Work instructions |
Print out all of the data below, keeping it identical to the original.

Dataset excerpts
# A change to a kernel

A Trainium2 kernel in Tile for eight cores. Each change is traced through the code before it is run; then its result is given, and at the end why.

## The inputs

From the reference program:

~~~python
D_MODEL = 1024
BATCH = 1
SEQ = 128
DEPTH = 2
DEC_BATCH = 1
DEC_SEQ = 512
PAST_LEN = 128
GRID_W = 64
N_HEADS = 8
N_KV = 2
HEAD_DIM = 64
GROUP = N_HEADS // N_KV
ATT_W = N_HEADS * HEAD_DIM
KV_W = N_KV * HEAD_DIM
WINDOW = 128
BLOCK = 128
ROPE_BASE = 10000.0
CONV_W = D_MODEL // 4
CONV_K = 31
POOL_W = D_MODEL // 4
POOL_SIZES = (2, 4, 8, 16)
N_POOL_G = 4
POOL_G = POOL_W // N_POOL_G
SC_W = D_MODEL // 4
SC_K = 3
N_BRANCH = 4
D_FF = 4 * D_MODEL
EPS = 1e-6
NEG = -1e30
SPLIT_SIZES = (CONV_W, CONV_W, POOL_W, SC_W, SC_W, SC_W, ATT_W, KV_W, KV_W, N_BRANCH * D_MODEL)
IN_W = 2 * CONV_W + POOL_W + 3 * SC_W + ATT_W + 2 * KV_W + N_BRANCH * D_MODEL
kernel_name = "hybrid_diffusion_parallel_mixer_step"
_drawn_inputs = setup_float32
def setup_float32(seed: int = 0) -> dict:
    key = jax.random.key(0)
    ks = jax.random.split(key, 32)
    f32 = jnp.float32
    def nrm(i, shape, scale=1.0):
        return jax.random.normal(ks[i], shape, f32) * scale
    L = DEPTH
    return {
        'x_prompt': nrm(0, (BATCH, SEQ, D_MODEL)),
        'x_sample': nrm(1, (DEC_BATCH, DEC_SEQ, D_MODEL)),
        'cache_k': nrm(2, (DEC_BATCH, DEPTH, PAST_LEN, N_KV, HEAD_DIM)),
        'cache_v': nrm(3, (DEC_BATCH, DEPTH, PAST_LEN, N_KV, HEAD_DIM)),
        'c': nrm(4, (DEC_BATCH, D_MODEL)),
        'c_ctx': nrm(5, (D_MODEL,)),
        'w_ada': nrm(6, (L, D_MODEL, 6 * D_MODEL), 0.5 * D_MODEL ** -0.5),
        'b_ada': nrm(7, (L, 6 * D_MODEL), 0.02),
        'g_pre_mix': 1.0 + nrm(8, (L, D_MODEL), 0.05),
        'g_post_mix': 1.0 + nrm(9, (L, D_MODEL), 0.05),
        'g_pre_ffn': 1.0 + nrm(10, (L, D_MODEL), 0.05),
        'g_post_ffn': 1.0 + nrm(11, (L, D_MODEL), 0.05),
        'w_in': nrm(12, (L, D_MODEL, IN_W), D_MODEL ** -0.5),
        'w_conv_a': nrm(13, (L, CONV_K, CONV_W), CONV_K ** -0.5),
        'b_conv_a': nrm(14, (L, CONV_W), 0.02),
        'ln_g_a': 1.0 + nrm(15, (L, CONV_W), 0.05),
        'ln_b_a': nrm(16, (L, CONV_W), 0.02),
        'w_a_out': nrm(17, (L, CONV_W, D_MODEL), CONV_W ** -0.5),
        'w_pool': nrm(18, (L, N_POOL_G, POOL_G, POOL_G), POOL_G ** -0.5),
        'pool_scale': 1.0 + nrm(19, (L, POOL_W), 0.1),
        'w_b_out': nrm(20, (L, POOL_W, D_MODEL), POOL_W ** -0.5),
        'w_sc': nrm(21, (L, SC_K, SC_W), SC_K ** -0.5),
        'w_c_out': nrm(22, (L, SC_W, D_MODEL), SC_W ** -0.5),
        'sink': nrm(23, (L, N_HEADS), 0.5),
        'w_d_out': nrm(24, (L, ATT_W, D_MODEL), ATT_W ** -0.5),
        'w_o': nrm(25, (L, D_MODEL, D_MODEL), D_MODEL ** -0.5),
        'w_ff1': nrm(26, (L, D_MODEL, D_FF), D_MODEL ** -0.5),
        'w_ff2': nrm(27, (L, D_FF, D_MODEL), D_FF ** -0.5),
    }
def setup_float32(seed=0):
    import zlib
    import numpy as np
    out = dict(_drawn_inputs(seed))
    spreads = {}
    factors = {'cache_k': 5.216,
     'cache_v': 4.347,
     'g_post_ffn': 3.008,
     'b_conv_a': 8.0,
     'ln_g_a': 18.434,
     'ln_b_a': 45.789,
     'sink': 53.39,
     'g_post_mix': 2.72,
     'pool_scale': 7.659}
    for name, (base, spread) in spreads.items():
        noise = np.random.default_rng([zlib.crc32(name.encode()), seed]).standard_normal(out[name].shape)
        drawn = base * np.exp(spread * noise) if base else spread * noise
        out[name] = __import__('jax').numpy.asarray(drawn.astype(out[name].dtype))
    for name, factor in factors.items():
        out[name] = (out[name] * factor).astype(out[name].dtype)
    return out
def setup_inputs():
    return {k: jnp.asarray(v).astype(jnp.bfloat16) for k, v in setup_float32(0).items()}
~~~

Task response |
# A change to a kernel

A Trainium2 kernel in Tile for eight cores. Each change is traced through the code before it is run; then its result is given, and at the end why.

## The inputs

From the reference program:

~~~python
D_MODEL = 1024
BATCH = 1
SEQ = 128
DEPTH = 2
DEC_BATCH = 1
DEC_SEQ = 512
PAST_LEN = 128
GRID_W = 64
N_HEADS = 8
N_KV = 2
HEAD_DIM = 64
GROUP = N_HEADS // N_KV
ATT_W = N_HEADS * HEAD_DIM
KV_W = N_KV * HEAD_DIM
WINDOW = 128
BLOCK = 128
ROPE_BASE = 10000.0
CONV_W = D_MODEL // 4
CONV_K = 31
POOL_W = D_MODEL // 4
POOL_SIZES = (2, 4, 8, 16)
N_POOL_G = 4
POOL_G = POOL_W // N_POOL_G
SC_W = D_MODEL // 4
SC_K = 3
N_BRANCH = 4
D_FF = 4 * D_MODEL
EPS = 1e-6
NEG = -1e30
SPLIT_SIZES = (CONV_W, CONV_W, POOL_W, SC_W, SC_W, SC_W, ATT_W, KV_W, KV_W, N_BRANCH * D_MODEL)
IN_W = 2 * CONV_W + POOL_W + 3 * SC_W + ATT_W + 2 * KV_W + N_BRANCH * D_MODEL
kernel_name = "hybrid_diffusion_parallel_mixer_step"
_drawn_inputs = setup_float32
def setup_float32(seed: int = 0) -> dict:
    key = jax.random.key(0)
    ks = jax.random.split(key, 32)
    f32 = jnp.float32
    def nrm(i, shape, scale=1.0):
        return jax.random.normal(ks[i], shape, f32) * scale
    L = DEPTH
    return {
        'x_prompt': nrm(0, (BATCH, SEQ, D_MODEL)),
        'x_sample': nrm(1, (DEC_BATCH, DEC_SEQ, D_MODEL)),
        'cache_k': nrm(2, (DEC_BATCH, DEPTH, PAST_LEN, N_KV, HEAD_DIM)),
        'cache_v': nrm(3, (DEC_BATCH, DEPTH, PAST_LEN, N_KV, HEAD_DIM)),
        'c': nrm(4, (DEC_BATCH, D_MODEL)),
        'c_ctx': nrm(5, (D_MODEL,)),
        'w_ada': nrm(6, (L, D_MODEL, 6 * D_MODEL), 0.5 * D_MODEL ** -0.5),
        'b_ada': nrm(7, (L, 6 * D_MODEL), 0.02),
        'g_pre_mix': 1.0 + nrm(8, (L, D_MODEL), 0.05),
        'g_post_mix': 1.0 + nrm(9, (L, D_MODEL), 0.05),
        'g_pre_ffn': 1.0 + nrm(10, (L, D_MODEL), 0.05),
        'g_post_ffn': 1.0 + nrm(11, (L, D_MODEL), 0.05),
        'w_in': nrm(12, (L, D_MODEL, IN_W), D_MODEL ** -0.5),
        'w_conv_a': nrm(13, (L, CONV_K, CONV_W), CONV_K ** -0.5),
        'b_conv_a': nrm(14, (L, CONV_W), 0.02),
        'ln_g_a': 1.0 + nrm(15, (L, CONV_W), 0.05),
        'ln_b_a': nrm(16, (L, CONV_W), 0.02),
        'w_a_out': nrm(17, (L, CONV_W, D_MODEL), CONV_W ** -0.5),
        'w_pool': nrm(18, (L, N_POOL_G, POOL_G, POOL_G), POOL_G ** -0.5),
        'pool_scale': 1.0 + nrm(19, (L, POOL_W), 0.1),
        'w_b_out': nrm(20, (L, POOL_W, D_MODEL), POOL_W ** -0.5),
        'w_sc': nrm(21, (L, SC_K, SC_W), SC_K ** -0.5),
        'w_c_out': nrm(22, (L, SC_W, D_MODEL), SC_W ** -0.5),
        'sink': nrm(23, (L, N_HEADS), 0.5),
        'w_d_out': nrm(24, (L, ATT_W, D_MODEL), ATT_W ** -0.5),
        'w_o': nrm(25, (L, D_MODEL, D_MODEL), D_MODEL ** -0.5),
        'w_ff1': nrm(26, (L, D_MODEL, D_FF), D_MODEL ** -0.5),
        'w_ff2': nrm(27, (L, D_FF, D_MODEL), D_FF ** -0.5),
    }
def setup_float32(seed=0):
    import zlib
    import numpy as np
    out = dict(_drawn_inputs(seed))
    spreads = {}
    factors = {'cache_k': 5.216,
     'cache_v': 4.347,
     'g_post_ffn': 3.008,
     'b_conv_a': 8.0,
     'ln_g_a': 18.434,
     'ln_b_a': 45.789,
     'sink': 53.39,
     'g_post_mix': 2.72,
     'pool_scale': 7.659}
    for name, (base, spread) in spreads.items():
        noise = np.random.default_rng([zlib.crc32(name.encode()), seed]).standard_normal(out[name].shape)
        drawn = base * np.exp(spread * noise) if base else spread * noise
        out[name] = __import__('jax').numpy.asarray(drawn.astype(out[name].dtype))
    for name, factor in factors.items():
        out[name] = (out[name] * factor).astype(out[name].dtype)
    return out
def setup_inputs():
    return {k: jnp.asarray(v).astype(jnp.bfloat16) for k, v in setup_float32(0).items()}
~~~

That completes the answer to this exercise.